**Task**: Starting with the line containing "8. Is that read" and going on through the line containing "10. Bank 3 for", return the lines of the data below exactly, and only those.

* * * * * * *

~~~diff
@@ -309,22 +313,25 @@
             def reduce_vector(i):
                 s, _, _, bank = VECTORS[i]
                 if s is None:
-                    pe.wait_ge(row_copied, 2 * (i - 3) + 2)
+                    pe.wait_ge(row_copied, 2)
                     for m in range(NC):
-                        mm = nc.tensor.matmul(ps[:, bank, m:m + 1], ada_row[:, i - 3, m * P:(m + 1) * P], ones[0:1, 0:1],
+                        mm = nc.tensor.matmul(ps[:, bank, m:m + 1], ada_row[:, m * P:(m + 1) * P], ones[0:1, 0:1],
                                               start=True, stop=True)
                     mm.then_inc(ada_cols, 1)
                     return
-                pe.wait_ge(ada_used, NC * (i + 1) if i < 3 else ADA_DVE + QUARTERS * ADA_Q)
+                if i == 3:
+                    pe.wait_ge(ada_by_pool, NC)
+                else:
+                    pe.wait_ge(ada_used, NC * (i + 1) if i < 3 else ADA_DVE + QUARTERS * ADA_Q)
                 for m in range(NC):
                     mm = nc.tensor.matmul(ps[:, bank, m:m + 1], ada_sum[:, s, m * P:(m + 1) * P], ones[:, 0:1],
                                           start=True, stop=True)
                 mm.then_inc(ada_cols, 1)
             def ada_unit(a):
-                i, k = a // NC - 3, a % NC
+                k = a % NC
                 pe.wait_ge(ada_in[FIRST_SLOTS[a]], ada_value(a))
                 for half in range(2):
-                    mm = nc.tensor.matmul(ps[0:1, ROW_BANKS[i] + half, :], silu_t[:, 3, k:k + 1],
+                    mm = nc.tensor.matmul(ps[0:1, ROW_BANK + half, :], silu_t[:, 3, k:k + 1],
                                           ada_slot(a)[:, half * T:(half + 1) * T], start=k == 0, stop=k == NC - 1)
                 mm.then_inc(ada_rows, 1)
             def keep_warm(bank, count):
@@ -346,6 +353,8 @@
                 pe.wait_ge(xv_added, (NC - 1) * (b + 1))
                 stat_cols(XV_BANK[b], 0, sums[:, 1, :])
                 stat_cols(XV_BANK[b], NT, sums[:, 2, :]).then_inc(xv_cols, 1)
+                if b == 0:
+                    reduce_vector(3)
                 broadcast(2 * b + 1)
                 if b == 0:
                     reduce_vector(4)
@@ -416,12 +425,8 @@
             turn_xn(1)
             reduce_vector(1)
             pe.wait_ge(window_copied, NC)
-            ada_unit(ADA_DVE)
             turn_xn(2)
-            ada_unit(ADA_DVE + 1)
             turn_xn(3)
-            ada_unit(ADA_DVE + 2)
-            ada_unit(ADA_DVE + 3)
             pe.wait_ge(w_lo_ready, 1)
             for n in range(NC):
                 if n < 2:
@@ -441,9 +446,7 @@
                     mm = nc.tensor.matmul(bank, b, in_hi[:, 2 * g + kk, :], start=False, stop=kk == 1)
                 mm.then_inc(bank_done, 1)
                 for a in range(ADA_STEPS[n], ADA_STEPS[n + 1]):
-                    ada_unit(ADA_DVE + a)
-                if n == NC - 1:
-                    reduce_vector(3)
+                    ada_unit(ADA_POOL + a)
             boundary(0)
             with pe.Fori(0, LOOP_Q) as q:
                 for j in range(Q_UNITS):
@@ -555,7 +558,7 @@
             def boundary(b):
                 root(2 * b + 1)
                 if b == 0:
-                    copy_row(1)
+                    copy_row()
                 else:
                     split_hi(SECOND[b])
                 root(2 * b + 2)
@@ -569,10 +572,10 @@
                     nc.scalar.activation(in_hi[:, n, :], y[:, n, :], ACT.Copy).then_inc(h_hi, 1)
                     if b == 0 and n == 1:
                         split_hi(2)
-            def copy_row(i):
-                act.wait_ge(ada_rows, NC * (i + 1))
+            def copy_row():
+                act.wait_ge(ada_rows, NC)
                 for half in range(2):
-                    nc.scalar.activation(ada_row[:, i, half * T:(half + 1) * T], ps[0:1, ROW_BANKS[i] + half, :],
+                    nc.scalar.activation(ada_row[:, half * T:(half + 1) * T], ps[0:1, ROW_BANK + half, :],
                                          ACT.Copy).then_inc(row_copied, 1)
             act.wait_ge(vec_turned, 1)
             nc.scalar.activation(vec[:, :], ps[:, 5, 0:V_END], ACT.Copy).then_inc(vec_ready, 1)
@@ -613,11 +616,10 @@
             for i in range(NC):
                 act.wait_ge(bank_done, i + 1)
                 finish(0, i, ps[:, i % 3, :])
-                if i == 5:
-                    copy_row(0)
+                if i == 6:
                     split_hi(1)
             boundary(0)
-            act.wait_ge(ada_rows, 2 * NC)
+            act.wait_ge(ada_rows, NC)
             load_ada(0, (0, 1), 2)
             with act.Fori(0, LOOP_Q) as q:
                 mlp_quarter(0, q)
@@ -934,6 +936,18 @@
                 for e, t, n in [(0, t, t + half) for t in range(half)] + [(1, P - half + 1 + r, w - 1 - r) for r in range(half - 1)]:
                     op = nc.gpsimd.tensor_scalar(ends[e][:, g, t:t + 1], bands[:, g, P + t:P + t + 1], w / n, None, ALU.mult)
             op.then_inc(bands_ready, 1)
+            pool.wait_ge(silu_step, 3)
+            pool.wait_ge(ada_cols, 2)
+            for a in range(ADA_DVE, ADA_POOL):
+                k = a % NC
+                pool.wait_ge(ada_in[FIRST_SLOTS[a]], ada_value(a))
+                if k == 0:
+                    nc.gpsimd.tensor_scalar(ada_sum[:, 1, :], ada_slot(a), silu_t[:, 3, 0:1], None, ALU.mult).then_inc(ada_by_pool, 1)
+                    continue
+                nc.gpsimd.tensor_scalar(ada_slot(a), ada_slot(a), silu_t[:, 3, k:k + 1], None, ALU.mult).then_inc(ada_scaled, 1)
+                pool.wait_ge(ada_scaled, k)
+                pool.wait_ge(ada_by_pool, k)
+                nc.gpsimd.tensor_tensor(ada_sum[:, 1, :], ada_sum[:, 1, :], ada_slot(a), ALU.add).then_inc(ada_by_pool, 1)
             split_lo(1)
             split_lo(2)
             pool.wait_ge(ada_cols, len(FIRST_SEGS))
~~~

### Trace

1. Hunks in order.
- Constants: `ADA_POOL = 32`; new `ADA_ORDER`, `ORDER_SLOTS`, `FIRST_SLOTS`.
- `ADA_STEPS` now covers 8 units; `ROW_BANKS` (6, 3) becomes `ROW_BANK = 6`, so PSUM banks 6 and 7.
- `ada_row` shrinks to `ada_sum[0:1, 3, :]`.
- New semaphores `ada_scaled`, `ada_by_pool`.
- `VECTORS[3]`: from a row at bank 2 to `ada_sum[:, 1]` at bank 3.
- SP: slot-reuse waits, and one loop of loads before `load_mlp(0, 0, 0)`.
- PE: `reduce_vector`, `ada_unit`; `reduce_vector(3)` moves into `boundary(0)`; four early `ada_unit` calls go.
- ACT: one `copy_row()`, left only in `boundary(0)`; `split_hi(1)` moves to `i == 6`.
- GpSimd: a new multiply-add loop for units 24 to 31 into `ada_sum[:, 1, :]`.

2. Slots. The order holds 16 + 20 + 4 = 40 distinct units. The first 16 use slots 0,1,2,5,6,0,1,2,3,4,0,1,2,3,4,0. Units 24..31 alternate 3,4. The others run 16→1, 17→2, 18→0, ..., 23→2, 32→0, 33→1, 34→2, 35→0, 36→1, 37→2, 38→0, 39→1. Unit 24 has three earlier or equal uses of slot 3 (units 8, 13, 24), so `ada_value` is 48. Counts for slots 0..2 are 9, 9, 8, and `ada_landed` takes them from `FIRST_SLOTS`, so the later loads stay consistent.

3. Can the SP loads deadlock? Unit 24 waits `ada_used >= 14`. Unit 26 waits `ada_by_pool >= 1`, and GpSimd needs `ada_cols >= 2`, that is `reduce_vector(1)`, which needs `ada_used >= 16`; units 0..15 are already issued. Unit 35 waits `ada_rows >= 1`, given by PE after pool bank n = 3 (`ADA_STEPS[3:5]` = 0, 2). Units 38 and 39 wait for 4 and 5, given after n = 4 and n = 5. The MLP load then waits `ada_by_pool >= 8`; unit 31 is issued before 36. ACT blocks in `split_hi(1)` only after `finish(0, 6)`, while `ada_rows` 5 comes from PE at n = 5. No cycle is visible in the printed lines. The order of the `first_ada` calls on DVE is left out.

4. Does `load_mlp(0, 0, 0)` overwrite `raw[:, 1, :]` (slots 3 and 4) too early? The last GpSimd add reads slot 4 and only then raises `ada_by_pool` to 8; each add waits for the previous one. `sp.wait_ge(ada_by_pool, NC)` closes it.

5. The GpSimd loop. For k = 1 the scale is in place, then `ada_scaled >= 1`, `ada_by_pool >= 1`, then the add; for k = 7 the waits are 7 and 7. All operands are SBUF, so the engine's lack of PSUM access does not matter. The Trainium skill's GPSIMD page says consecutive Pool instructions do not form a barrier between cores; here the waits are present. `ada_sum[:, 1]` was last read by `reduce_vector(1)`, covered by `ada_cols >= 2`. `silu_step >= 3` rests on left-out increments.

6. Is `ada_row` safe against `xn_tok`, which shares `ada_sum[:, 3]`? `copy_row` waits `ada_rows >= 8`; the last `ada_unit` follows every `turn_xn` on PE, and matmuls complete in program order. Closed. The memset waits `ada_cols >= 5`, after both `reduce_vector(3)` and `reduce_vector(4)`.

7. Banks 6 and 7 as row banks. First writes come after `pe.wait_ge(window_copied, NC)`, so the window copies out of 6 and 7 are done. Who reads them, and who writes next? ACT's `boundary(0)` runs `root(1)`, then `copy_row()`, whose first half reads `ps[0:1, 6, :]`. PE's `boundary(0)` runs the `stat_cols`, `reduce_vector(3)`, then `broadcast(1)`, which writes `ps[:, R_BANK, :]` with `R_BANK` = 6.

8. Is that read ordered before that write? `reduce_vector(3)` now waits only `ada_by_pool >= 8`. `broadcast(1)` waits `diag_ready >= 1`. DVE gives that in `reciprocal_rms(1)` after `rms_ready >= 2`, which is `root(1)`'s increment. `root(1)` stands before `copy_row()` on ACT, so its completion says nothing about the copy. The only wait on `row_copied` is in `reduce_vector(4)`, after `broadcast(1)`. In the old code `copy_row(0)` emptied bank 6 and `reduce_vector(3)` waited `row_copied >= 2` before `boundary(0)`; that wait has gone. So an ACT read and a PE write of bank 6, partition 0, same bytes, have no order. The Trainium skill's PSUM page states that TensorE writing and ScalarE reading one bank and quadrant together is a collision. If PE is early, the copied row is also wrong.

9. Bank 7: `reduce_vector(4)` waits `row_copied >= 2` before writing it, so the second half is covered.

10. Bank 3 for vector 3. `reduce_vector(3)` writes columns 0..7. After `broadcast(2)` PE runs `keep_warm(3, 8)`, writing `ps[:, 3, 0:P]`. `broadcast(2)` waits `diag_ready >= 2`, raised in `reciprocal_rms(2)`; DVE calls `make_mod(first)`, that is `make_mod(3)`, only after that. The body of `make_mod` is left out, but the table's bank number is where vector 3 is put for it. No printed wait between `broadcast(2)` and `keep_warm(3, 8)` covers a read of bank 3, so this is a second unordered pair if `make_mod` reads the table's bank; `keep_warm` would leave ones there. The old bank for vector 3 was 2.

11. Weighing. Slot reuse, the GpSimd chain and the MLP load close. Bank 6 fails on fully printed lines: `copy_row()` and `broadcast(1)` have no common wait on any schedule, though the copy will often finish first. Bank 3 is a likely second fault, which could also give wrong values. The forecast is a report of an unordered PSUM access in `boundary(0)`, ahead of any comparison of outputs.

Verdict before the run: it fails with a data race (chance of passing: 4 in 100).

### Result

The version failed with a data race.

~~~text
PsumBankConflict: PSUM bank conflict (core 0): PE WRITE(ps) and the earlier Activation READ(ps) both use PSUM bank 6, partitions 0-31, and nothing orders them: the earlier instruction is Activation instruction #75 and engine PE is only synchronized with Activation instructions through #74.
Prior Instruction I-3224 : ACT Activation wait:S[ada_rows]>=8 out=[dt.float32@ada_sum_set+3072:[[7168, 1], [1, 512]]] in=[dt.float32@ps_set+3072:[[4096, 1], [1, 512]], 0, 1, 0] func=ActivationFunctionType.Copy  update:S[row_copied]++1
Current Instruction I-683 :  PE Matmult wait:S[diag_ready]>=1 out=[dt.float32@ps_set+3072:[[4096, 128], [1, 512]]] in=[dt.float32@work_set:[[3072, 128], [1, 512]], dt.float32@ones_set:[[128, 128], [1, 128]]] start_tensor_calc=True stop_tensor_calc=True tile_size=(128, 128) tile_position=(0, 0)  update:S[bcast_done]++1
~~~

* * * * * * *

**Your response**:
8. Is that read ordered before that write? `reduce_vector(3)` now waits only `ada_by_pool >= 8`. `broadcast(1)` waits `diag_ready >= 1`. DVE gives that in `reciprocal_rms(1)` after `rms_ready >= 2`, which is `root(1)`'s increment. `root(1)` stands before `copy_row()` on ACT, so its completion says nothing about the copy. The only wait on `row_copied` is in `reduce_vector(4)`, after `broadcast(1)`. In the old code `copy_row(0)` emptied bank 6 and `reduce_vector(3)` waited `row_copied >= 2` before `boundary(0)`; that wait has gone. So an ACT read and a PE write of bank 6, partition 0, same bytes, have no order. The Trainium skill's PSUM page states that TensorE writing and ScalarE reading one bank and quadrant together is a collision. If PE is early, the copied row is also wrong.

9. Bank 7: `reduce_vector(4)` waits `row_copied >= 2` before writing it, so the second half is covered.

10. Bank 3 for vector 3. `reduce_vector(3)` writes columns 0..7. After `broadcast(2)` PE runs `keep_warm(3, 8)`, writing `ps[:, 3, 0:P]`. `broadcast(2)` waits `diag_ready >= 2`, raised in `reciprocal_rms(2)`; DVE calls `make_mod(first)`, that is `make_mod(3)`, only after that. The body of `make_mod` is left out, but the table's bank number is where vector 3 is put for it. No printed wait between `broadcast(2)` and `keep_warm(3, 8)` covers a read of bank 3, so this is a second unordered pair if `make_mod` reads the table's bank; `keep_warm` would leave ones there. The old bank for vector 3 was 2.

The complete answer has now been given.